# Exercise prompt
Please give again, word for word, the line that contains "nc.tensor.matmul(acc[t][c // 2][:, c0:c0" and every line after it to the end of the data, with no other lines.

===== Dataset content

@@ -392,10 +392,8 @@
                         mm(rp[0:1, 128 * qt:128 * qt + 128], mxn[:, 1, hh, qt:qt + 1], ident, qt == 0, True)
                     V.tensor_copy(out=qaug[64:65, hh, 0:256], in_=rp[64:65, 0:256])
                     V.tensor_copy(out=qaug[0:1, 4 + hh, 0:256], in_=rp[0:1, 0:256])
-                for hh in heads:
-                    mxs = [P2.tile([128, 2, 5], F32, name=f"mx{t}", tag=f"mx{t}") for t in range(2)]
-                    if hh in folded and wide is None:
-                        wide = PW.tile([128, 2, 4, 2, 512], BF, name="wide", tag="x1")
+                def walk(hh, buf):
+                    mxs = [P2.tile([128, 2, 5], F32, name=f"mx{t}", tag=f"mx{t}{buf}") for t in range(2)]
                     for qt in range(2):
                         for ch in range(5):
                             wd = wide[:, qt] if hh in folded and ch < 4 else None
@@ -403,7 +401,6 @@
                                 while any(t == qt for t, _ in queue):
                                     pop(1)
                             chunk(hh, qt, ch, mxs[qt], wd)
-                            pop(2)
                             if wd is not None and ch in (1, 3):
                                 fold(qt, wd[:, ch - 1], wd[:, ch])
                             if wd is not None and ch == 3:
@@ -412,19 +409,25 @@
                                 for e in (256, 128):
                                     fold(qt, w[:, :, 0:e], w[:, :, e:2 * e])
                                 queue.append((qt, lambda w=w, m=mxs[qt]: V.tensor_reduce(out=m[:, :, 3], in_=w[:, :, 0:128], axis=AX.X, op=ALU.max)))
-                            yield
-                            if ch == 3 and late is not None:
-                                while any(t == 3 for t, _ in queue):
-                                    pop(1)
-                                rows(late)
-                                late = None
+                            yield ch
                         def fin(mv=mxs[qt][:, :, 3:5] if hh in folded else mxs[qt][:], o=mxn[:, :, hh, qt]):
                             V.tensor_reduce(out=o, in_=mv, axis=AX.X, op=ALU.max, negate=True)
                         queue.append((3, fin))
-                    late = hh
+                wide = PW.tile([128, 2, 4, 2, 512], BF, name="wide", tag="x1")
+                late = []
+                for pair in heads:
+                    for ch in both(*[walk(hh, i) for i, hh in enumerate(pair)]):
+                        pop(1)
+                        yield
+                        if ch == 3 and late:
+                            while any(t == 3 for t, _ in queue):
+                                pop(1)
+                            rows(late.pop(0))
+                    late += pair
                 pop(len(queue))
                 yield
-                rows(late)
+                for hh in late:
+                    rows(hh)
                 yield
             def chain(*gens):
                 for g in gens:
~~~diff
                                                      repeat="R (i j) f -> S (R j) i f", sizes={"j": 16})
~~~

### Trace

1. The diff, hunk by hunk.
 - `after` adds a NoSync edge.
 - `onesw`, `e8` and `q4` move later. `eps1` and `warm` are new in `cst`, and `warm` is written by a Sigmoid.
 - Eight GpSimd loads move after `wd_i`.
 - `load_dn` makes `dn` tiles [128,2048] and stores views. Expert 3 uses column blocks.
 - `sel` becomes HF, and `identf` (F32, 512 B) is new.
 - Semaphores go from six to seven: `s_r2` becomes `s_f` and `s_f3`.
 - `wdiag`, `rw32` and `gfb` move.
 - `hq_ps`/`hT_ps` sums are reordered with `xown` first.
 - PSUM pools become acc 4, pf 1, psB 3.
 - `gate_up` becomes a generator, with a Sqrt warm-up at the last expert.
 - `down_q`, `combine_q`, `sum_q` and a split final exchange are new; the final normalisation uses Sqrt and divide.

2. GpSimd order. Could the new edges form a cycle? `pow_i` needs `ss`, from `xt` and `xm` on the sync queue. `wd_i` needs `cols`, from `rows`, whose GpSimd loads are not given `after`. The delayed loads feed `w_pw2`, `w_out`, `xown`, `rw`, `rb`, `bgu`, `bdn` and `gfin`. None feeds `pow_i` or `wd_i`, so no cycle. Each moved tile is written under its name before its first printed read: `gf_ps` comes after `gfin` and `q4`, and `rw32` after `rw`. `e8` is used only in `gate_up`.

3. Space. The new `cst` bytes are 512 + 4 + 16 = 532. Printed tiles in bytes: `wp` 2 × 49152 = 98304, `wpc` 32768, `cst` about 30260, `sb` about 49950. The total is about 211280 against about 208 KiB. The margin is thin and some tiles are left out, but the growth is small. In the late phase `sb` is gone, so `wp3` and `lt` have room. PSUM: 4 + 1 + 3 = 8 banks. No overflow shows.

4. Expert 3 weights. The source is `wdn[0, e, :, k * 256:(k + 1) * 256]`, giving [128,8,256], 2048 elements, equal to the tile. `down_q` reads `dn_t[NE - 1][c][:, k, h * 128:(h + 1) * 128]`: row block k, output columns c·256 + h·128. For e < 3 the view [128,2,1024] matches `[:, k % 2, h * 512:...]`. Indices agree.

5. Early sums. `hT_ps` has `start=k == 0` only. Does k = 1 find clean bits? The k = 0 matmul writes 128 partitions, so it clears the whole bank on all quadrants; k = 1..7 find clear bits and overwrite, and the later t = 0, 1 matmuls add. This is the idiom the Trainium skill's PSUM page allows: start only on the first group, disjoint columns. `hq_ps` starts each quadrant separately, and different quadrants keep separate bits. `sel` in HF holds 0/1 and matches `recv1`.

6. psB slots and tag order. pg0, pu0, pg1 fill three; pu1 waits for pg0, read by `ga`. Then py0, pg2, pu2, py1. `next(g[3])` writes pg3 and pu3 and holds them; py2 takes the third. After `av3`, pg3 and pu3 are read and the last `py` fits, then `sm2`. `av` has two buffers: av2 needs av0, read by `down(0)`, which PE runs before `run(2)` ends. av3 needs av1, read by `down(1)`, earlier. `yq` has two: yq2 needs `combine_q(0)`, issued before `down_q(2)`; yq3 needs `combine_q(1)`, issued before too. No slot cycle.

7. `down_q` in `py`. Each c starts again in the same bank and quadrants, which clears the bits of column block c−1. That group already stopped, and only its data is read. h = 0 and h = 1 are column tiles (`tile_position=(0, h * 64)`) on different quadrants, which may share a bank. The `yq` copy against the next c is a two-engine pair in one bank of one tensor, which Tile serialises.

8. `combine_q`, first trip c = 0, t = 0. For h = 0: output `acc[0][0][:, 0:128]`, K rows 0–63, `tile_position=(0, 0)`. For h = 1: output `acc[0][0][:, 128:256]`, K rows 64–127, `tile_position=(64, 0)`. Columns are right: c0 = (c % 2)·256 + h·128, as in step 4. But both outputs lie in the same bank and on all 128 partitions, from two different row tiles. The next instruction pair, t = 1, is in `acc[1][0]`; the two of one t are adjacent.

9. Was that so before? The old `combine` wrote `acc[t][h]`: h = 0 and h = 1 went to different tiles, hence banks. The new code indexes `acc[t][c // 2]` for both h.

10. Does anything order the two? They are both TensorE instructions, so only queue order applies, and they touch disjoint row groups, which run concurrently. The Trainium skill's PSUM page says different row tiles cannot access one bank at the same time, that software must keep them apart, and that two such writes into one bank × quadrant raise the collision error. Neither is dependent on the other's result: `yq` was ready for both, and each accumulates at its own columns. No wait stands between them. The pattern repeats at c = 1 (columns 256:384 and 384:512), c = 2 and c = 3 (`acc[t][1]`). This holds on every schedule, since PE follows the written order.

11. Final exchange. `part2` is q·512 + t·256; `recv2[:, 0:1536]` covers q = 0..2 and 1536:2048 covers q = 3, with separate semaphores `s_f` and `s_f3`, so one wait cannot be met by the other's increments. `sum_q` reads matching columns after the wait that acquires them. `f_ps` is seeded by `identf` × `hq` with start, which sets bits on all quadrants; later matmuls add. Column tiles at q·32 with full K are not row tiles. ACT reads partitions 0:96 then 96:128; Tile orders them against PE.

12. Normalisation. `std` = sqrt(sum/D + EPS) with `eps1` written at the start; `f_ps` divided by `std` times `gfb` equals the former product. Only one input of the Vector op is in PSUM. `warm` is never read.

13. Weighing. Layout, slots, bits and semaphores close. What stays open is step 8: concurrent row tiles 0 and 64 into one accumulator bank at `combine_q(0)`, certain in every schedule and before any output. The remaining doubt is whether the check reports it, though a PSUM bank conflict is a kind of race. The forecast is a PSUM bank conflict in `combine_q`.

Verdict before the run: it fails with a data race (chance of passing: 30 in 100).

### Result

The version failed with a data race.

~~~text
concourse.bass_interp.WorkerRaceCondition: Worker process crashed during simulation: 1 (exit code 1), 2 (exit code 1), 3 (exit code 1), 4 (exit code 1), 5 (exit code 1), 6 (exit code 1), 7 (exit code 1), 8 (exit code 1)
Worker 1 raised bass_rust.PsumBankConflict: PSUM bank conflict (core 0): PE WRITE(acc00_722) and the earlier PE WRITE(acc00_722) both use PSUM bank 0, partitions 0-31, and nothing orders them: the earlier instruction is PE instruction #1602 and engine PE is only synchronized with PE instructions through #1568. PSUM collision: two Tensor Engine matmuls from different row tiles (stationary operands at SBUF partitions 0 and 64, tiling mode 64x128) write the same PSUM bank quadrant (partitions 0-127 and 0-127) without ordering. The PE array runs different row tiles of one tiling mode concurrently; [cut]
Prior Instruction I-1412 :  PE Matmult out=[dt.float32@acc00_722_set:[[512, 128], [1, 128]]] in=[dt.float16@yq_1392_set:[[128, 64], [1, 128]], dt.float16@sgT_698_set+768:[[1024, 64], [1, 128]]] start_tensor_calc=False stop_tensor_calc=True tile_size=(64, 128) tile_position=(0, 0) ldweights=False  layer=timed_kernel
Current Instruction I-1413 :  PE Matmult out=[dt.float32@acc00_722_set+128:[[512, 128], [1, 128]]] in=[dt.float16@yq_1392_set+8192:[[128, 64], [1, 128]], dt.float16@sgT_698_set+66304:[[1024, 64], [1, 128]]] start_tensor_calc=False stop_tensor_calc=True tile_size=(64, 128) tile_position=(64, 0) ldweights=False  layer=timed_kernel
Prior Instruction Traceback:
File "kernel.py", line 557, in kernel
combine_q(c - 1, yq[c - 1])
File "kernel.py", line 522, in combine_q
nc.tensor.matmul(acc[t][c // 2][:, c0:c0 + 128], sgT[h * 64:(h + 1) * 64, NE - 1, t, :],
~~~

==========

# Task answer
nc.tensor.matmul(acc[t][c // 2][:, c0:c0 + 128], sgT[h * 64:(h + 1) * 64, NE - 1, t, :],
~~~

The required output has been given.